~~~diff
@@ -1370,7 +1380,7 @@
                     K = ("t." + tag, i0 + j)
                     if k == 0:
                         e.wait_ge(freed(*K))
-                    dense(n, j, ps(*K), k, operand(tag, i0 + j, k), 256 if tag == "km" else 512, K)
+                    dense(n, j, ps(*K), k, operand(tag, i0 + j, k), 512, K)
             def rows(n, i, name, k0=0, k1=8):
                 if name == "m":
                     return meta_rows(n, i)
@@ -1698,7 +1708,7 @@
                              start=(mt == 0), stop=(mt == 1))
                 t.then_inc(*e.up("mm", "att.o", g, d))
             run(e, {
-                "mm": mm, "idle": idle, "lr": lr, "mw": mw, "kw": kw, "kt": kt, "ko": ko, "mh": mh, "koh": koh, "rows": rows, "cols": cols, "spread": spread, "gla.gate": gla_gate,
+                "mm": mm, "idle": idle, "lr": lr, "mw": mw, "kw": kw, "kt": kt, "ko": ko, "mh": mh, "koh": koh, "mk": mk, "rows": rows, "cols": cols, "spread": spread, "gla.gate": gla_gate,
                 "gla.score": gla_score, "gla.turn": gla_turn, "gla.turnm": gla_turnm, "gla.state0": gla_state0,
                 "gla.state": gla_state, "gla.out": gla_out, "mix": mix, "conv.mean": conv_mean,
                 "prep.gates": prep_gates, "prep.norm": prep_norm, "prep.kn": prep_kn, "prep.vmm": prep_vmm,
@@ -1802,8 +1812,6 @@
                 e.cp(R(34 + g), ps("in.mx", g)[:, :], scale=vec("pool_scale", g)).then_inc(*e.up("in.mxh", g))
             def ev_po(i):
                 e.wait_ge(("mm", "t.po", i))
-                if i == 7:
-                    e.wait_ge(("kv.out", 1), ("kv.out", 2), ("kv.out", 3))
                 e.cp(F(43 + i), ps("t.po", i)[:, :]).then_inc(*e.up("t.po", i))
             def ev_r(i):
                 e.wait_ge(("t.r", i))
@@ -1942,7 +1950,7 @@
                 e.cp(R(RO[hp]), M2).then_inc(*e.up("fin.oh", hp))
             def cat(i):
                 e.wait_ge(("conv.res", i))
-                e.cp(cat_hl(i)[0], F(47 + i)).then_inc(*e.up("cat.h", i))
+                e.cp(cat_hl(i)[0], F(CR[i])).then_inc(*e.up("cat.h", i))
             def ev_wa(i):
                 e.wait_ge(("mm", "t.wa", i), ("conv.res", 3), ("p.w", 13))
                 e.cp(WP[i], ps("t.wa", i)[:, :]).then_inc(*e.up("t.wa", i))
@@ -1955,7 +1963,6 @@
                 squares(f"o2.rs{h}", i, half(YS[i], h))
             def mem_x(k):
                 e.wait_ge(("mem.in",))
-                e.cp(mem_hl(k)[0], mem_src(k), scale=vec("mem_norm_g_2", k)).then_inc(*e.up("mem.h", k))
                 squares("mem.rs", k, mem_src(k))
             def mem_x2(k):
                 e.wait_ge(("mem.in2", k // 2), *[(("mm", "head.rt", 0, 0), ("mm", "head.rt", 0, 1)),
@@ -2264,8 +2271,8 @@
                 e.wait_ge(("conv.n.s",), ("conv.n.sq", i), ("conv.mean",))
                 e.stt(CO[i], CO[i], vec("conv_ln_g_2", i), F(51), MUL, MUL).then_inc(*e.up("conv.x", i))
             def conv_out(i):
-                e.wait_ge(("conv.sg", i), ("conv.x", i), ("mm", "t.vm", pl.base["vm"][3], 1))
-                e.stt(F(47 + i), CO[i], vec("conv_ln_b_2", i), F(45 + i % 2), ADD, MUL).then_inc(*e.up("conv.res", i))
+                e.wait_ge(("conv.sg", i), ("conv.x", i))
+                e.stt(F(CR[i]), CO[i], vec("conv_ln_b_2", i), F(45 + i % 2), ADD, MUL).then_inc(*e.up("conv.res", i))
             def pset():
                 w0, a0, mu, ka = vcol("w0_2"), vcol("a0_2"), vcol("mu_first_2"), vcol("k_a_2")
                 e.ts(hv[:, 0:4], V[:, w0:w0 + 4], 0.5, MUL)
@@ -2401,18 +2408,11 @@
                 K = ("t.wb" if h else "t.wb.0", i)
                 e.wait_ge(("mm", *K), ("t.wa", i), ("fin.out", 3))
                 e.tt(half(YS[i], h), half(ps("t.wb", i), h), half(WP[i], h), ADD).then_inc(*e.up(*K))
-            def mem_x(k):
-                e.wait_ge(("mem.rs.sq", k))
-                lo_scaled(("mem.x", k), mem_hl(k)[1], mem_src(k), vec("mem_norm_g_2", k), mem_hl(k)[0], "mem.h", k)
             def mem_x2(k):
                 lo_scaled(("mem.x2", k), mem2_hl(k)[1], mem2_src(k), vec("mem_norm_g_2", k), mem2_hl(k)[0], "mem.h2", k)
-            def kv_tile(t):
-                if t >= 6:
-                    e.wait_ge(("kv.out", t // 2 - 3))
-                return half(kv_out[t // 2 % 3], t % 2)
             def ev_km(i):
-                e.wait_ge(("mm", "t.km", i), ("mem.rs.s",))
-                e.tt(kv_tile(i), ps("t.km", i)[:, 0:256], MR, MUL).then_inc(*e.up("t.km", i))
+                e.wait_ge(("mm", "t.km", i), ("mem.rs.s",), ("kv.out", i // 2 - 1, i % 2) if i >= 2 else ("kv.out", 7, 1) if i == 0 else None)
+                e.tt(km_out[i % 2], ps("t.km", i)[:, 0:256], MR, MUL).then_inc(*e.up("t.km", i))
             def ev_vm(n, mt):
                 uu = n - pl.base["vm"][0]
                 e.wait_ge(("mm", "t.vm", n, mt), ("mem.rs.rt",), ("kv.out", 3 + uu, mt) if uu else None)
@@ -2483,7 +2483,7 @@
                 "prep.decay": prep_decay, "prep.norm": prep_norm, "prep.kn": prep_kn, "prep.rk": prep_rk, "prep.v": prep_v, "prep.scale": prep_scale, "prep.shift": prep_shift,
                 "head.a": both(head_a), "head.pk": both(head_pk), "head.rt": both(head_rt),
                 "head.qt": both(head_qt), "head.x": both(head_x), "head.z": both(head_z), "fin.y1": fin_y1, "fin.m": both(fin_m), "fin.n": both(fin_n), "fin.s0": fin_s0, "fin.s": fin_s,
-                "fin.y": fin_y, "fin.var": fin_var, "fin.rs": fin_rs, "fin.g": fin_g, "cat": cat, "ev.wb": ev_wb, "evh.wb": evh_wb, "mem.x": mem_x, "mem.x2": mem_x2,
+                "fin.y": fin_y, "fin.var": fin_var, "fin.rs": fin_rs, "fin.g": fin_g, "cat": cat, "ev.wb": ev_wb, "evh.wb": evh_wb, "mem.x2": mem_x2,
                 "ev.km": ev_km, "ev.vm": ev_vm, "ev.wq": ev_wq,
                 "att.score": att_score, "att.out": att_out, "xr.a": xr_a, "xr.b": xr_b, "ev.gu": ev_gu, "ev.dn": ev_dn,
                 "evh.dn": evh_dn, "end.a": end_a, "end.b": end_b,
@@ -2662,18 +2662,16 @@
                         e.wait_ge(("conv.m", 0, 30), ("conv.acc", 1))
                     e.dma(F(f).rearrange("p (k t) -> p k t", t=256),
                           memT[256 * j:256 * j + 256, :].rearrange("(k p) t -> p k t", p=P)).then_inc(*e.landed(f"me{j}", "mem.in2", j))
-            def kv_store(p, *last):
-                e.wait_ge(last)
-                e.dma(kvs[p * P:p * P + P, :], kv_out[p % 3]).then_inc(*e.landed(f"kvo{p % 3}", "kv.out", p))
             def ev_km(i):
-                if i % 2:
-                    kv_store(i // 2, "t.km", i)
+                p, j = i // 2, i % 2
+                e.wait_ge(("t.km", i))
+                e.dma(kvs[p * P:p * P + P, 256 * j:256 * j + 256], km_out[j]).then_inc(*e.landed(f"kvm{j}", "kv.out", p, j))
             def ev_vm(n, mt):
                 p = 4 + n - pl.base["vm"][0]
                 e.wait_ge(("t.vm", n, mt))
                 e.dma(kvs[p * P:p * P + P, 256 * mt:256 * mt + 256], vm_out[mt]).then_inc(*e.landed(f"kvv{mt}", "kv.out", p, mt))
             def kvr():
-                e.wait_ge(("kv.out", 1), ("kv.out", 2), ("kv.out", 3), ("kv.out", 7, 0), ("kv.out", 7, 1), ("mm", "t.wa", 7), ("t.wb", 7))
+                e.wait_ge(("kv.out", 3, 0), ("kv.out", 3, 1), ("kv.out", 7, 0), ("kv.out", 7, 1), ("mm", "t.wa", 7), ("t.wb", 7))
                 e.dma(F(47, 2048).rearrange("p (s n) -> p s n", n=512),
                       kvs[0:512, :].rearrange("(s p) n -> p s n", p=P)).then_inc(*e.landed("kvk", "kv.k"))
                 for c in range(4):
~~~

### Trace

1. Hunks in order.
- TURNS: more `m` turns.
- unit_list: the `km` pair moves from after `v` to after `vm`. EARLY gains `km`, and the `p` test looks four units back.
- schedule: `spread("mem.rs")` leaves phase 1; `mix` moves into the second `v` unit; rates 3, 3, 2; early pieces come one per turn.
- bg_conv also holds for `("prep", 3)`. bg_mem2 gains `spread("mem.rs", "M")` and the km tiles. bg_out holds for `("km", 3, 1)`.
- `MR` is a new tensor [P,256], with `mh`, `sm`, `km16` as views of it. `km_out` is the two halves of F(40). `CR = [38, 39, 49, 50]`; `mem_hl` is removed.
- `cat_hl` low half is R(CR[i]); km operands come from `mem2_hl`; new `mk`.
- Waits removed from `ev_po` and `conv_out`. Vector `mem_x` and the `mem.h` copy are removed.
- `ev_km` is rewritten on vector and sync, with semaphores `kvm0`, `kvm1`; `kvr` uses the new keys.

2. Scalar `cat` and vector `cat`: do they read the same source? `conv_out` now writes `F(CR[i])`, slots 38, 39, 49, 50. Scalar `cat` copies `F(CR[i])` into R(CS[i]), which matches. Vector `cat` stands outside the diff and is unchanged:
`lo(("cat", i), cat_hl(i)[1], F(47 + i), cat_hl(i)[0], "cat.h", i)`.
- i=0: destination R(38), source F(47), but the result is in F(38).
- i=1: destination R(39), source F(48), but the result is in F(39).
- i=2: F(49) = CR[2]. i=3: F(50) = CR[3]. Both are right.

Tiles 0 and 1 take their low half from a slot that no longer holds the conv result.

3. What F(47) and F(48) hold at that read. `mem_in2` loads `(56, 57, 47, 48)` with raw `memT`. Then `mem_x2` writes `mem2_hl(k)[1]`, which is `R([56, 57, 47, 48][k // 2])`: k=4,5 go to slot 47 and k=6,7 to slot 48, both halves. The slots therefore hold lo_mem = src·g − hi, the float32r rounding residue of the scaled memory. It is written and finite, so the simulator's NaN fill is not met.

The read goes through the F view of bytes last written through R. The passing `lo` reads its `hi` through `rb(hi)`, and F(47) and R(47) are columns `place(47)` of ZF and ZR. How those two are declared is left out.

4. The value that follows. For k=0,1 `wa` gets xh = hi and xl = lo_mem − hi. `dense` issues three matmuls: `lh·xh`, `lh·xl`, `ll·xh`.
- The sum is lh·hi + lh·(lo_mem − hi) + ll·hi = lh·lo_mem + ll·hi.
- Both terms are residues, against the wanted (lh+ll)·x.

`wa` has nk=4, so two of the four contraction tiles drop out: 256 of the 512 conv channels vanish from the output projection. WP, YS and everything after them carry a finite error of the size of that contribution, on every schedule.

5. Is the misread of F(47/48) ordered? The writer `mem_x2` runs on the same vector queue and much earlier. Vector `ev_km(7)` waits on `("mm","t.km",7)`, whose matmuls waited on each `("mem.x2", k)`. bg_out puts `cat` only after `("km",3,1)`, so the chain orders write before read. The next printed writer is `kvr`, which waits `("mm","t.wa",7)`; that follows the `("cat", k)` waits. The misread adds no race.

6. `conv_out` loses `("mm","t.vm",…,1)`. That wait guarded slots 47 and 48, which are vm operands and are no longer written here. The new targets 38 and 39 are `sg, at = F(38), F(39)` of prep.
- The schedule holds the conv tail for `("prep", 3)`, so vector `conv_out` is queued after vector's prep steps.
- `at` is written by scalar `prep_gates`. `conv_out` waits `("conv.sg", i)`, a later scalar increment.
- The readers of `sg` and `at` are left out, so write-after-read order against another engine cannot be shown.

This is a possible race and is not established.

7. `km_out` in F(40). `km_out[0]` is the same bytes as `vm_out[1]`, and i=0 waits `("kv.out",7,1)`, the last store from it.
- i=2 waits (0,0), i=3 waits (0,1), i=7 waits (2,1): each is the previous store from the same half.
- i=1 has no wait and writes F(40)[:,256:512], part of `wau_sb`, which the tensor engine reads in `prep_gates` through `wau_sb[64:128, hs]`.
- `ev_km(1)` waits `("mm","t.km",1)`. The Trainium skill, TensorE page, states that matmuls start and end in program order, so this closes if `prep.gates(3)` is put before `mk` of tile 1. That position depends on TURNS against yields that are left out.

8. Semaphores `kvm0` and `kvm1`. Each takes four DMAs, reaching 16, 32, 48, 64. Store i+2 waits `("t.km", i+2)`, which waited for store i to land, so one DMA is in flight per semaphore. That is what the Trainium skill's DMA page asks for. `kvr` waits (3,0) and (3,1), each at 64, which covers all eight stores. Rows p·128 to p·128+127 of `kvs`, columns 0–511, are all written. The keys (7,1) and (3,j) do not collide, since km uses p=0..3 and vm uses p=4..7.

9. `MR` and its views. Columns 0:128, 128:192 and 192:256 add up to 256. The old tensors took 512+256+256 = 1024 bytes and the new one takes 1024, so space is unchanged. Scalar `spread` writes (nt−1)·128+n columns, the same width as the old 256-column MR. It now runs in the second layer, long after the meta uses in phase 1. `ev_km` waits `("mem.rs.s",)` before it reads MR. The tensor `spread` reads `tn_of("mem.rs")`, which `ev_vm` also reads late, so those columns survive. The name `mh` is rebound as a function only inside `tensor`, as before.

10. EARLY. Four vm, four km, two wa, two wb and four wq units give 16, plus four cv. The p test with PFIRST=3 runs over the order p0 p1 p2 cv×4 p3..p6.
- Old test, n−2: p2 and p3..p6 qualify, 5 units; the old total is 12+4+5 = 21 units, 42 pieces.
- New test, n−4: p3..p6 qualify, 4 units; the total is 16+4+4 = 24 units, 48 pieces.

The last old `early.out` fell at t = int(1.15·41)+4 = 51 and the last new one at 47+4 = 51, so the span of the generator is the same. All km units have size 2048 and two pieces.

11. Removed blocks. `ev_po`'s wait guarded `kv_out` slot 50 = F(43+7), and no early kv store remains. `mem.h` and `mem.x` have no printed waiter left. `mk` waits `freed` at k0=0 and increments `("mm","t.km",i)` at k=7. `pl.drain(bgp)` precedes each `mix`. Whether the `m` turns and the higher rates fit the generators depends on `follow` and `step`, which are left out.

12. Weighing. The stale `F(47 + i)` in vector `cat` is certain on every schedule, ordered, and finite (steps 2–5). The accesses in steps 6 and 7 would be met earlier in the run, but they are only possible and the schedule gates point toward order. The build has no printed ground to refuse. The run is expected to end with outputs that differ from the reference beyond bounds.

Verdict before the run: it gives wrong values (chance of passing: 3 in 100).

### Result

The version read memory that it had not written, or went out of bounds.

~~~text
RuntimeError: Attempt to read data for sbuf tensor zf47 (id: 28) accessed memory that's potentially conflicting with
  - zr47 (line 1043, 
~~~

WHAT THIS TASK INVOLVES » Say how many lines of the data above include the word "size", and add nothing further.

ANSWER TO THIS EXERCISE » 2